* **Exercise prompt**:
Below are the records; copy exactly the stretch from the line containing "95% interval |" through the line containing "The changed kernel is 21", both ends included, and nothing else.

======== Exercise input ========

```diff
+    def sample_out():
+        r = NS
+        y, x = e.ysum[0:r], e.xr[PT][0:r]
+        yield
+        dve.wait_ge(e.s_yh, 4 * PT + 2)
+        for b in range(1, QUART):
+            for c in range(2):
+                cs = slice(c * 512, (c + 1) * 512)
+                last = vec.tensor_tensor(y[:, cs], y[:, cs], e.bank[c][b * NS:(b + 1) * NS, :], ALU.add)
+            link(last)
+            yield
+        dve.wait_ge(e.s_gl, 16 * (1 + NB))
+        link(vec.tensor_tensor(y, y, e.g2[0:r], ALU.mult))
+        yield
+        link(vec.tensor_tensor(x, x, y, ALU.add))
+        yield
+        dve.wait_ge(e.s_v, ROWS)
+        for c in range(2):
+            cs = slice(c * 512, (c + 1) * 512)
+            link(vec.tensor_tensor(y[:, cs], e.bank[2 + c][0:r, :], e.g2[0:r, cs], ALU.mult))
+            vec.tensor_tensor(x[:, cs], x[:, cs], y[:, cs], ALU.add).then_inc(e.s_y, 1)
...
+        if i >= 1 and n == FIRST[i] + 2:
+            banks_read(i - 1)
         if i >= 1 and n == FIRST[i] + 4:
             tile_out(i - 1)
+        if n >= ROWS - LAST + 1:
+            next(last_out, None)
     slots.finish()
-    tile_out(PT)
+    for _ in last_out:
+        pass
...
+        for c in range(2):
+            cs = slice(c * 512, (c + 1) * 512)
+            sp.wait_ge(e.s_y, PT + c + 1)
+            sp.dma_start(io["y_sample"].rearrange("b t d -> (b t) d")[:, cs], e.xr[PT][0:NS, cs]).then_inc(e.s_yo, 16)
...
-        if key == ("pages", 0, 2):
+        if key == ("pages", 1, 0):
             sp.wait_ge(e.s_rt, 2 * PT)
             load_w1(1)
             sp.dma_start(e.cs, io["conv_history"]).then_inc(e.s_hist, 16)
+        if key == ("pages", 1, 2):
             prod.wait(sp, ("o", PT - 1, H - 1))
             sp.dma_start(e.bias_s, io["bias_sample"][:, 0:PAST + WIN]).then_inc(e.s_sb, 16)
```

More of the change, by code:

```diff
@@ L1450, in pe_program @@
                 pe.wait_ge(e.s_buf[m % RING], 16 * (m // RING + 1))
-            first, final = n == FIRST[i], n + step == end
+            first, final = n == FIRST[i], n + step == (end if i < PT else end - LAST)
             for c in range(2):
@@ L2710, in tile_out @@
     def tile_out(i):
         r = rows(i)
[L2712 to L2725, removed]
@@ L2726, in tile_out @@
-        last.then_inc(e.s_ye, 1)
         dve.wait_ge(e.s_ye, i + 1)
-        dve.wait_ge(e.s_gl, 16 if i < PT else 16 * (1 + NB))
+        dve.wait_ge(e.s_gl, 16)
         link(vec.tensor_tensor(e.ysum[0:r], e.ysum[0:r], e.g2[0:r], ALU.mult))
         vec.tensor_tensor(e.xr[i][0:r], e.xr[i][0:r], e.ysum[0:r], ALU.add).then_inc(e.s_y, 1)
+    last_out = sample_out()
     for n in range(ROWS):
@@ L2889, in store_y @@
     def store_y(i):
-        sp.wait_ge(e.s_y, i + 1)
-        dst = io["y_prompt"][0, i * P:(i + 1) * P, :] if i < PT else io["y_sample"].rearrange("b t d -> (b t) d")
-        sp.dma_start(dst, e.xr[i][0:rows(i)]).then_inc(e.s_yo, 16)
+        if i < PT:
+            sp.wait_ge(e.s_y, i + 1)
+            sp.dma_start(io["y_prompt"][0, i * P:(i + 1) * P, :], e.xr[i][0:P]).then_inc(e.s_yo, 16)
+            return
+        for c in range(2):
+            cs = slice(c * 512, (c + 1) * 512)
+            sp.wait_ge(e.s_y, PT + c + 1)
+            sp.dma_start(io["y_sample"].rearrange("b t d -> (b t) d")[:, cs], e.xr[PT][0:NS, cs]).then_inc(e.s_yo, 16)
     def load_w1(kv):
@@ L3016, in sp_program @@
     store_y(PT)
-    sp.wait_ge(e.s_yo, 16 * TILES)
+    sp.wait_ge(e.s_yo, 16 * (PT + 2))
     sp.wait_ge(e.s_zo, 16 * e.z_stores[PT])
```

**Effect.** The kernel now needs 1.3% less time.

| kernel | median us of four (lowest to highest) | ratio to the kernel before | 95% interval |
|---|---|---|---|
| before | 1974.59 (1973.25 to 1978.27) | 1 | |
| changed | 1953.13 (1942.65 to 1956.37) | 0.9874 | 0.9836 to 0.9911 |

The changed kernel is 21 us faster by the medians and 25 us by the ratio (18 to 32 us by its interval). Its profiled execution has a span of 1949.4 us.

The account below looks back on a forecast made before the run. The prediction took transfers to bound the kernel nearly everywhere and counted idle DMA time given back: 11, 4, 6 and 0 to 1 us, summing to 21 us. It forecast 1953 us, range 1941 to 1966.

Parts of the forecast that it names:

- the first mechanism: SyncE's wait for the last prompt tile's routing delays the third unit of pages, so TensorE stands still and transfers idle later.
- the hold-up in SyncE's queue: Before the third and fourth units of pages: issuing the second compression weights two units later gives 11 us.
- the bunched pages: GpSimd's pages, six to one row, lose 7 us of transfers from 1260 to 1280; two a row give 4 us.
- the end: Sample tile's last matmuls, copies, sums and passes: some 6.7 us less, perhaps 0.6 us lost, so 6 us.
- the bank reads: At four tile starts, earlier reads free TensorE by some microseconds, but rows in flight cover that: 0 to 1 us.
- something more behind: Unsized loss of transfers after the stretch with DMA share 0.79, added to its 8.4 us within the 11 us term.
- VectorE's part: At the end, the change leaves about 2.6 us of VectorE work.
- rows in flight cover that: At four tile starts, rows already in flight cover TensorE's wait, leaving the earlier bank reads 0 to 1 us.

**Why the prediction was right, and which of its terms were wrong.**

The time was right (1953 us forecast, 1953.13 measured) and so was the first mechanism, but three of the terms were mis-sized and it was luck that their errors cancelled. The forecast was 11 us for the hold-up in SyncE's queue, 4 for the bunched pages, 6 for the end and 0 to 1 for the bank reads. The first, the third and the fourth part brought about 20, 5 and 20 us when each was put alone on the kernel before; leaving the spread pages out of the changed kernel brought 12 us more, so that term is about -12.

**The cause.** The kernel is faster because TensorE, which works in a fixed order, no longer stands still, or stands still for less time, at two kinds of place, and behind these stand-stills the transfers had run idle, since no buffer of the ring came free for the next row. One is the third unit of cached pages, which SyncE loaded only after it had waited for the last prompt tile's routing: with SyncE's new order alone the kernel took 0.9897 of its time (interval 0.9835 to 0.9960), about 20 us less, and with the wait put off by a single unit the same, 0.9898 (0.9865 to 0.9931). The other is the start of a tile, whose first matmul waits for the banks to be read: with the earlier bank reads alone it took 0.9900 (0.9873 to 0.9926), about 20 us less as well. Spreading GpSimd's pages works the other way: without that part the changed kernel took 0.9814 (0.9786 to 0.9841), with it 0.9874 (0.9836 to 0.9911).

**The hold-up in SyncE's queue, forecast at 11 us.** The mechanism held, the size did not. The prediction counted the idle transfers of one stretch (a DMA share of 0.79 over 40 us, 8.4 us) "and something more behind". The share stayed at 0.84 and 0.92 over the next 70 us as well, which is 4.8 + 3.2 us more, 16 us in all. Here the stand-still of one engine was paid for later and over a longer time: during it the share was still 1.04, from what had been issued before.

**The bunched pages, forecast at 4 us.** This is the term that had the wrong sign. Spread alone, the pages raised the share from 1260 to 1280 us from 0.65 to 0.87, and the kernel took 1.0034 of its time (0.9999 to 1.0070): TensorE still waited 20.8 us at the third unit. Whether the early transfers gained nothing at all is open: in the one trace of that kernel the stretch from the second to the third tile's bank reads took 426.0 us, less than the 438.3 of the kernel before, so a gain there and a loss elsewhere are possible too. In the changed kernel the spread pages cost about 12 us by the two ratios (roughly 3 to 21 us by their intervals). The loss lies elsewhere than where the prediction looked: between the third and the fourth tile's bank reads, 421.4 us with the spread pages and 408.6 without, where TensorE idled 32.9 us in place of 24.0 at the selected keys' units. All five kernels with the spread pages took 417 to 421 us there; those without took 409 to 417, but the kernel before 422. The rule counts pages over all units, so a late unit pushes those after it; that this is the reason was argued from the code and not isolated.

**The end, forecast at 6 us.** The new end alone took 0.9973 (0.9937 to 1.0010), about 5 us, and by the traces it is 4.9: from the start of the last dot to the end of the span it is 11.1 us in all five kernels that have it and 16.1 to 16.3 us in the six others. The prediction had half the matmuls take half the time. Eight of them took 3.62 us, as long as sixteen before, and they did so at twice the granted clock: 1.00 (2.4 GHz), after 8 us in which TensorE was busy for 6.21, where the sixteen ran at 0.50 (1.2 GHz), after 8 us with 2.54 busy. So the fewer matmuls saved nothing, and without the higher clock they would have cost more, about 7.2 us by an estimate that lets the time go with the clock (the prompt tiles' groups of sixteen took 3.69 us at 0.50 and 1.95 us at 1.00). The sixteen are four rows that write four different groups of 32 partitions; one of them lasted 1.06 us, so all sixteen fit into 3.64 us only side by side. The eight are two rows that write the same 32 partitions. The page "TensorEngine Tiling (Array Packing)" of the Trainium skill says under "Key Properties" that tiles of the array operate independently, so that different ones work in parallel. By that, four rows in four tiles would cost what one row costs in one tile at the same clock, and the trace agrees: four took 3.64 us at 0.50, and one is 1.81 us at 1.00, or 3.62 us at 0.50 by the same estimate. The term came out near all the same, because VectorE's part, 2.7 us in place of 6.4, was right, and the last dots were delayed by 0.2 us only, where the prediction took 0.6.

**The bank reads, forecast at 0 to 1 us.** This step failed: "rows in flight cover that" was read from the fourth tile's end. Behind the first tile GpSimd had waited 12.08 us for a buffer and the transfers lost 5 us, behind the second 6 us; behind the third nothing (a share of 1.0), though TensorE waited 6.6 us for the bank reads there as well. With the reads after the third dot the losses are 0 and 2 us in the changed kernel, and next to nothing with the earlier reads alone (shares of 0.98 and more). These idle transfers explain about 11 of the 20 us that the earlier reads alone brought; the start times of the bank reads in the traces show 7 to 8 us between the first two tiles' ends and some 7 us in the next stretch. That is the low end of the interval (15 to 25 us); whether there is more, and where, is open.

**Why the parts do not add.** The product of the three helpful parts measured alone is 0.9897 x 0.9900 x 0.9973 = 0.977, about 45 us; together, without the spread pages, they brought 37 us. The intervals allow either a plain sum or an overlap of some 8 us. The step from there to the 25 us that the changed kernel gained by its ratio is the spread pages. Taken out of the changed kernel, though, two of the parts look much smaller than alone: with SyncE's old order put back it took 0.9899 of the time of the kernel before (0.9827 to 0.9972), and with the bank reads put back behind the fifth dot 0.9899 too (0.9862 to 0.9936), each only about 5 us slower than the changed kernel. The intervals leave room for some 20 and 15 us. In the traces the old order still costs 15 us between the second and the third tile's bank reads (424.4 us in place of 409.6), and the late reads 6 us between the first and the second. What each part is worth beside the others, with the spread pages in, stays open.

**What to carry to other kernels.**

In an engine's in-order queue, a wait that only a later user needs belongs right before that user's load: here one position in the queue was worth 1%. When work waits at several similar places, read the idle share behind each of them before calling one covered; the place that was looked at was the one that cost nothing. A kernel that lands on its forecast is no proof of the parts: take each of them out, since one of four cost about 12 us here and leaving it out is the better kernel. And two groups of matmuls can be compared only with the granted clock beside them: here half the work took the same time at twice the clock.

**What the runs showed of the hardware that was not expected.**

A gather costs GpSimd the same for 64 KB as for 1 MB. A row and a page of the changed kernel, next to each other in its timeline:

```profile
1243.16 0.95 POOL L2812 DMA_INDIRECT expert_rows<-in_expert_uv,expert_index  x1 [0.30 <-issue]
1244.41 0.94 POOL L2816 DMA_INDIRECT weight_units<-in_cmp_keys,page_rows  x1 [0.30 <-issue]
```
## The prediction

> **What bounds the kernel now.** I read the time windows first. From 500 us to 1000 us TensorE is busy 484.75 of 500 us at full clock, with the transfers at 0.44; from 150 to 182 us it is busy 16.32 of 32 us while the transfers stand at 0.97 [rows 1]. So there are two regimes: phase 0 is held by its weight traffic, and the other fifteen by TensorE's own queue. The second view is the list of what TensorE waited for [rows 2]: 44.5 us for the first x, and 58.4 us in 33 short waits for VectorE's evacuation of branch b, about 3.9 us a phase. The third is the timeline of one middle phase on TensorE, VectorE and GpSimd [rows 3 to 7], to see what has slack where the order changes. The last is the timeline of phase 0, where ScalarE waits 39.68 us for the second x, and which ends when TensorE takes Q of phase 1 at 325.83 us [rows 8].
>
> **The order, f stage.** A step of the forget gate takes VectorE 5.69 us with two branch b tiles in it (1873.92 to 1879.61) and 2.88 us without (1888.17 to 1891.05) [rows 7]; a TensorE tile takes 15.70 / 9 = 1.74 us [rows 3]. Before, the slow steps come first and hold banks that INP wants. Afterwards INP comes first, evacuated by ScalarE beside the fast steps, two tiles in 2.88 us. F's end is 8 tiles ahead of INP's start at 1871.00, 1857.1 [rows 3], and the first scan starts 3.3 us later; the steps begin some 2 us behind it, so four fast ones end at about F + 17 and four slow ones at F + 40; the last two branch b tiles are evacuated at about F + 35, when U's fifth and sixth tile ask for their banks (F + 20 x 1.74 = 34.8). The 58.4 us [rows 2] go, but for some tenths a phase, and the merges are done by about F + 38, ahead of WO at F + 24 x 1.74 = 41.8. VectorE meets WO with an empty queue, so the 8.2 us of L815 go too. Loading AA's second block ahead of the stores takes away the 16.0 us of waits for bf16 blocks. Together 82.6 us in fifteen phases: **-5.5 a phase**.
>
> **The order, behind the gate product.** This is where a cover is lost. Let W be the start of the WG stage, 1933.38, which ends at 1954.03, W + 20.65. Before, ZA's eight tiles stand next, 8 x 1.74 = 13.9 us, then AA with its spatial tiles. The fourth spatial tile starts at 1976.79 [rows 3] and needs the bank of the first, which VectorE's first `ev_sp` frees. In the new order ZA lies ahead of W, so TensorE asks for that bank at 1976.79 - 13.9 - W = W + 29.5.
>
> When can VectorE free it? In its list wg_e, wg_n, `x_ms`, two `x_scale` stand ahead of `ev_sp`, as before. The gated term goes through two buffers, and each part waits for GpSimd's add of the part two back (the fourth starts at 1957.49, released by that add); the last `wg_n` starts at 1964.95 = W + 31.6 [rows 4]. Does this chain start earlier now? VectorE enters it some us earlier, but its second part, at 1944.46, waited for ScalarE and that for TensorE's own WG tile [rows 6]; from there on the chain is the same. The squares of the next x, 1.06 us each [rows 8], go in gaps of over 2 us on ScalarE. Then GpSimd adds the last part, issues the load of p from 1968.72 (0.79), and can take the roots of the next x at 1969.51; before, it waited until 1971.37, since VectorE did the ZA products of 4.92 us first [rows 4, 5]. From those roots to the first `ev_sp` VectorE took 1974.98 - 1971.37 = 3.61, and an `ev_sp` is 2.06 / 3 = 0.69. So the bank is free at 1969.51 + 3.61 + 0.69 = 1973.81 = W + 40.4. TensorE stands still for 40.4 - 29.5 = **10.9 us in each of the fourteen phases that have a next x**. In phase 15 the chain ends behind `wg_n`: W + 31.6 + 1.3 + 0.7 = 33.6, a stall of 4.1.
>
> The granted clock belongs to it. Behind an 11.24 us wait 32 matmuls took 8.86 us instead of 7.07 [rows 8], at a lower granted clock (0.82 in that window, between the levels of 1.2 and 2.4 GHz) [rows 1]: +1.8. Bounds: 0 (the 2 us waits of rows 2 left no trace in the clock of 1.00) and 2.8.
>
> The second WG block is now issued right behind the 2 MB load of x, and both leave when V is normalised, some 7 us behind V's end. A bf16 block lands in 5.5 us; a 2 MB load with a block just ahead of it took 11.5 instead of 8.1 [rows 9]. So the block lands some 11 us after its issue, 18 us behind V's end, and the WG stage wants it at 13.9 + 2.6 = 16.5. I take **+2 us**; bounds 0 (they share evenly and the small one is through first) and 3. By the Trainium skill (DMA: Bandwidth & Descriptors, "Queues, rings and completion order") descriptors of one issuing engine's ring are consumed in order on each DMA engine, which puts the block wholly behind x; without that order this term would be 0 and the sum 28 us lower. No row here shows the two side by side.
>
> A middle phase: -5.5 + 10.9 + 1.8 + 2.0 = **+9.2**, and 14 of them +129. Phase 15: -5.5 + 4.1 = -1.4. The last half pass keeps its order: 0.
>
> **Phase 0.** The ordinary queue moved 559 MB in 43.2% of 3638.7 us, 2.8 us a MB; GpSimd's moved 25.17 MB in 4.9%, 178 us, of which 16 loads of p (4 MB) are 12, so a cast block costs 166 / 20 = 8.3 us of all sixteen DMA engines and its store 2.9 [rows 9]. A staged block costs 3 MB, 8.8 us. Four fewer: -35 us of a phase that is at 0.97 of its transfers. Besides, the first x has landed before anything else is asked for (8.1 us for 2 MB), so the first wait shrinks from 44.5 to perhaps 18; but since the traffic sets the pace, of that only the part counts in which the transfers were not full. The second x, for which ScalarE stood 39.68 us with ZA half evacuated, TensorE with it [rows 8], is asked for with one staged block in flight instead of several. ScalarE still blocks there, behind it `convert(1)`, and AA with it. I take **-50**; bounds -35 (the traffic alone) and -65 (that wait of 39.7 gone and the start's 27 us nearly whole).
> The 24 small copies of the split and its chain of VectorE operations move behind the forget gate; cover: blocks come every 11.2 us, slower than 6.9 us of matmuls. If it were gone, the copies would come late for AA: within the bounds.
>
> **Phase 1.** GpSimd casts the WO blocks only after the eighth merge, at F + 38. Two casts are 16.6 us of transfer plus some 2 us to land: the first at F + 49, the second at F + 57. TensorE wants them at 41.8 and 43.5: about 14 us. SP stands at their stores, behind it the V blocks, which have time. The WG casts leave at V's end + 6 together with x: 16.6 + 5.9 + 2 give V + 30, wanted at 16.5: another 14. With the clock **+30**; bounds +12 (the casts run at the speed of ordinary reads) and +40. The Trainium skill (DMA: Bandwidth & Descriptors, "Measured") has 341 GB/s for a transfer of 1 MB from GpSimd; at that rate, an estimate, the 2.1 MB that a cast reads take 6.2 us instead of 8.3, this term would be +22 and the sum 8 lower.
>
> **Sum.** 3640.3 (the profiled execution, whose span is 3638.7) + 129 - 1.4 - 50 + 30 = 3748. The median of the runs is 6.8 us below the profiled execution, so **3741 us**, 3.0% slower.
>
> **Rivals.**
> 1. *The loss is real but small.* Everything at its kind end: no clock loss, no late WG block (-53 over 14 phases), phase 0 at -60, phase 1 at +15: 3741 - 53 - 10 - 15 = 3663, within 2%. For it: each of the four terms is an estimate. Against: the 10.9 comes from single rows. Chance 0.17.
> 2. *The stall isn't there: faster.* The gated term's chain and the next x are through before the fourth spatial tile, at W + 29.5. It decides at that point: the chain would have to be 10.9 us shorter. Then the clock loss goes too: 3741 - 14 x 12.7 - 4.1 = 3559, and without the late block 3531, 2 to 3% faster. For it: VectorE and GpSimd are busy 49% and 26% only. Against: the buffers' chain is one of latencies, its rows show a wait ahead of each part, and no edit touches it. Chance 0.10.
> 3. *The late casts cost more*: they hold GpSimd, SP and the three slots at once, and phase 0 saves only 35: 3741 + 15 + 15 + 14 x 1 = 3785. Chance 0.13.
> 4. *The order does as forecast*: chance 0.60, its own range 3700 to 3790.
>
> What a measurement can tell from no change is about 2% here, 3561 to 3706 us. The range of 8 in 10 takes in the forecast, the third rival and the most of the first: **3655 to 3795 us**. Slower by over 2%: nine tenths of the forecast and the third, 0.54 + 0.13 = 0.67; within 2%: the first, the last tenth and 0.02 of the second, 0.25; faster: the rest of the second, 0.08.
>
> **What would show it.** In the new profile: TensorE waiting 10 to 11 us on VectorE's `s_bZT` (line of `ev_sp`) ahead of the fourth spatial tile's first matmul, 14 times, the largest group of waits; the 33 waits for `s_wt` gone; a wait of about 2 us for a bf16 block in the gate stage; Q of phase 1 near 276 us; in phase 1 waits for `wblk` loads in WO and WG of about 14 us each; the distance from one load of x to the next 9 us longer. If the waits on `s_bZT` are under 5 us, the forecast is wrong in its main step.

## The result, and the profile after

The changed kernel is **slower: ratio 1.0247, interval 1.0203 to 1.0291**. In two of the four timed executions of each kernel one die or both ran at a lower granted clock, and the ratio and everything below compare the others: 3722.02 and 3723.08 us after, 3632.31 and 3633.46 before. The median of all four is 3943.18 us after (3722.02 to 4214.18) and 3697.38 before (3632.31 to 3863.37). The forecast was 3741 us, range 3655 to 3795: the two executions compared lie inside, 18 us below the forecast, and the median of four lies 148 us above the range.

========

* **Response to the exercise**:
| kernel | median us of four (lowest to highest) | ratio to the kernel before | 95% interval |
|---|---|---|---|
| before | 1974.59 (1973.25 to 1978.27) | 1 | |
| changed | 1953.13 (1942.65 to 1956.37) | 0.9874 | 0.9836 to 0.9911 |

The changed kernel is 21 us faster by the medians and 25 us by the ratio (18 to 32 us by its interval). Its profiled execution has a span of 1949.4 us.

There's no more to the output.